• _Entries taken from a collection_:
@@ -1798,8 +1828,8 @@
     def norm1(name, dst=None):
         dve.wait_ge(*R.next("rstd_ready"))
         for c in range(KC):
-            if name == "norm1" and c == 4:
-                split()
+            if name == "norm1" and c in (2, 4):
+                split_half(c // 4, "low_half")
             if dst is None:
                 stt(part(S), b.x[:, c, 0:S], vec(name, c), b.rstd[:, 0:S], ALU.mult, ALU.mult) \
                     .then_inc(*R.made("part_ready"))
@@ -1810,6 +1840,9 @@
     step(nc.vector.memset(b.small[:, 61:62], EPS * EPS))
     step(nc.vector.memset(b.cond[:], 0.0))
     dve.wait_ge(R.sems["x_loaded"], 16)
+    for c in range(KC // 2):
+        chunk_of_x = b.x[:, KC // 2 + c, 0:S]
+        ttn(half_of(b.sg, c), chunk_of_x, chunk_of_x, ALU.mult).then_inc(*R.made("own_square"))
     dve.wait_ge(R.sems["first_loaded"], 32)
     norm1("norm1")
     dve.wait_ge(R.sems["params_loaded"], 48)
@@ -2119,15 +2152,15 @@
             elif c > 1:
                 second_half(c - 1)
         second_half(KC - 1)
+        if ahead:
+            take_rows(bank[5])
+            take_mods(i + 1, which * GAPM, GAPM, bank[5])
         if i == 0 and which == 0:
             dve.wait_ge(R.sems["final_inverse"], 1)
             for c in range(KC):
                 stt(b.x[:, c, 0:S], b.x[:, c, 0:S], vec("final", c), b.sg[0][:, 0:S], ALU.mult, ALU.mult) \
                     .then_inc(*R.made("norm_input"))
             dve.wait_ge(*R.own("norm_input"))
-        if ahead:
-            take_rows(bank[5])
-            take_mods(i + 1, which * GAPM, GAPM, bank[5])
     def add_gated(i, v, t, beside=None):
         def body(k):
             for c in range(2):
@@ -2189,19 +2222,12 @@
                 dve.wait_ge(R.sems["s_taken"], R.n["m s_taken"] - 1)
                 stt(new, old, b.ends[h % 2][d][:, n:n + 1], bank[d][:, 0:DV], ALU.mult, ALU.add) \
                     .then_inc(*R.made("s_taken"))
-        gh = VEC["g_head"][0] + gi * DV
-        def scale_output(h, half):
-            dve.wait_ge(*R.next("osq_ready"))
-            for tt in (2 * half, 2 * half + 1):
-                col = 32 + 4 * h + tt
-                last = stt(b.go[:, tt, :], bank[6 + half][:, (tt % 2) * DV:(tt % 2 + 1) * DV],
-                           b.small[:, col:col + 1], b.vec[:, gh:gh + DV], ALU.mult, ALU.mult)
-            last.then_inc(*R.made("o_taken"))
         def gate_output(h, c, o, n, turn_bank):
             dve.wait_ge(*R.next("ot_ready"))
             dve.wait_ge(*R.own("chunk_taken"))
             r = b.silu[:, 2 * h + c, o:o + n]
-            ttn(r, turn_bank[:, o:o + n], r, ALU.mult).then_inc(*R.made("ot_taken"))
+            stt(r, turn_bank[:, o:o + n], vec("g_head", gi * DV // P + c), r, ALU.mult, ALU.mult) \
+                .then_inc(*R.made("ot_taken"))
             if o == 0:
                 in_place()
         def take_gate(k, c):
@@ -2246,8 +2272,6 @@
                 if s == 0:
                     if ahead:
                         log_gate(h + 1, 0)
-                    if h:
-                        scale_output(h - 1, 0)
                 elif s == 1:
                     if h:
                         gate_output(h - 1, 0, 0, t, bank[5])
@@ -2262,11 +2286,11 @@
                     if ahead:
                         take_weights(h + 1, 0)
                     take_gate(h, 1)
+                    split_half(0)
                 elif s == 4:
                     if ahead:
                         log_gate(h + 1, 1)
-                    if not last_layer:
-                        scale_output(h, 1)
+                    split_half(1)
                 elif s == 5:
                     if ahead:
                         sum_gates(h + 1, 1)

• _TASK TO CARRY OUT_: The data above should be copied out with complete accuracy.

• _RESPONSE TO THIS EXERCISE_:
@@ -1798,8 +1828,8 @@
     def norm1(name, dst=None):
         dve.wait_ge(*R.next("rstd_ready"))
         for c in range(KC):
-            if name == "norm1" and c == 4:
-                split()
+            if name == "norm1" and c in (2, 4):
+                split_half(c // 4, "low_half")
             if dst is None:
                 stt(part(S), b.x[:, c, 0:S], vec(name, c), b.rstd[:, 0:S], ALU.mult, ALU.mult) \
                     .then_inc(*R.made("part_ready"))
@@ -1810,6 +1840,9 @@
     step(nc.vector.memset(b.small[:, 61:62], EPS * EPS))
     step(nc.vector.memset(b.cond[:], 0.0))
     dve.wait_ge(R.sems["x_loaded"], 16)
+    for c in range(KC // 2):
+        chunk_of_x = b.x[:, KC // 2 + c, 0:S]
+        ttn(half_of(b.sg, c), chunk_of_x, chunk_of_x, ALU.mult).then_inc(*R.made("own_square"))
     dve.wait_ge(R.sems["first_loaded"], 32)
     norm1("norm1")
     dve.wait_ge(R.sems["params_loaded"], 48)
@@ -2119,15 +2152,15 @@
             elif c > 1:
                 second_half(c - 1)
         second_half(KC - 1)
+        if ahead:
+            take_rows(bank[5])
+            take_mods(i + 1, which * GAPM, GAPM, bank[5])
         if i == 0 and which == 0:
             dve.wait_ge(R.sems["final_inverse"], 1)
             for c in range(KC):
                 stt(b.x[:, c, 0:S], b.x[:, c, 0:S], vec("final", c), b.sg[0][:, 0:S], ALU.mult, ALU.mult) \
                     .then_inc(*R.made("norm_input"))
             dve.wait_ge(*R.own("norm_input"))
-        if ahead:
-            take_rows(bank[5])
-            take_mods(i + 1, which * GAPM, GAPM, bank[5])
     def add_gated(i, v, t, beside=None):
         def body(k):
             for c in range(2):
@@ -2189,19 +2222,12 @@
                 dve.wait_ge(R.sems["s_taken"], R.n["m s_taken"] - 1)
                 stt(new, old, b.ends[h % 2][d][:, n:n + 1], bank[d][:, 0:DV], ALU.mult, ALU.add) \
                     .then_inc(*R.made("s_taken"))
-        gh = VEC["g_head"][0] + gi * DV
-        def scale_output(h, half):
-            dve.wait_ge(*R.next("osq_ready"))
-            for tt in (2 * half, 2 * half + 1):
-                col = 32 + 4 * h + tt
-                last = stt(b.go[:, tt, :], bank[6 + half][:, (tt % 2) * DV:(tt % 2 + 1) * DV],
-                           b.small[:, col:col + 1], b.vec[:, gh:gh + DV], ALU.mult, ALU.mult)
-            last.then_inc(*R.made("o_taken"))
         def gate_output(h, c, o, n, turn_bank):
             dve.wait_ge(*R.next("ot_ready"))
             dve.wait_ge(*R.own("chunk_taken"))
             r = b.silu[:, 2 * h + c, o:o + n]
-            ttn(r, turn_bank[:, o:o + n], r, ALU.mult).then_inc(*R.made("ot_taken"))
+            stt(r, turn_bank[:, o:o + n], vec("g_head", gi * DV // P + c), r, ALU.mult, ALU.mult) \
+                .then_inc(*R.made("ot_taken"))
             if o == 0:
                 in_place()
         def take_gate(k, c):
@@ -2246,8 +2272,6 @@
                 if s == 0:
                     if ahead:
                         log_gate(h + 1, 0)
-                    if h:
-                        scale_output(h - 1, 0)
                 elif s == 1:
                     if h:
                         gate_output(h - 1, 0, 0, t, bank[5])
@@ -2262,11 +2286,11 @@
                     if ahead:
                         take_weights(h + 1, 0)
                     take_gate(h, 1)
+                    split_half(0)
                 elif s == 4:
                     if ahead:
                         log_gate(h + 1, 1)
-                    if not last_layer:
-                        scale_output(h, 1)
+                    split_half(1)
                 elif s == 5:
                     if ahead:
                         sum_gates(h + 1, 1)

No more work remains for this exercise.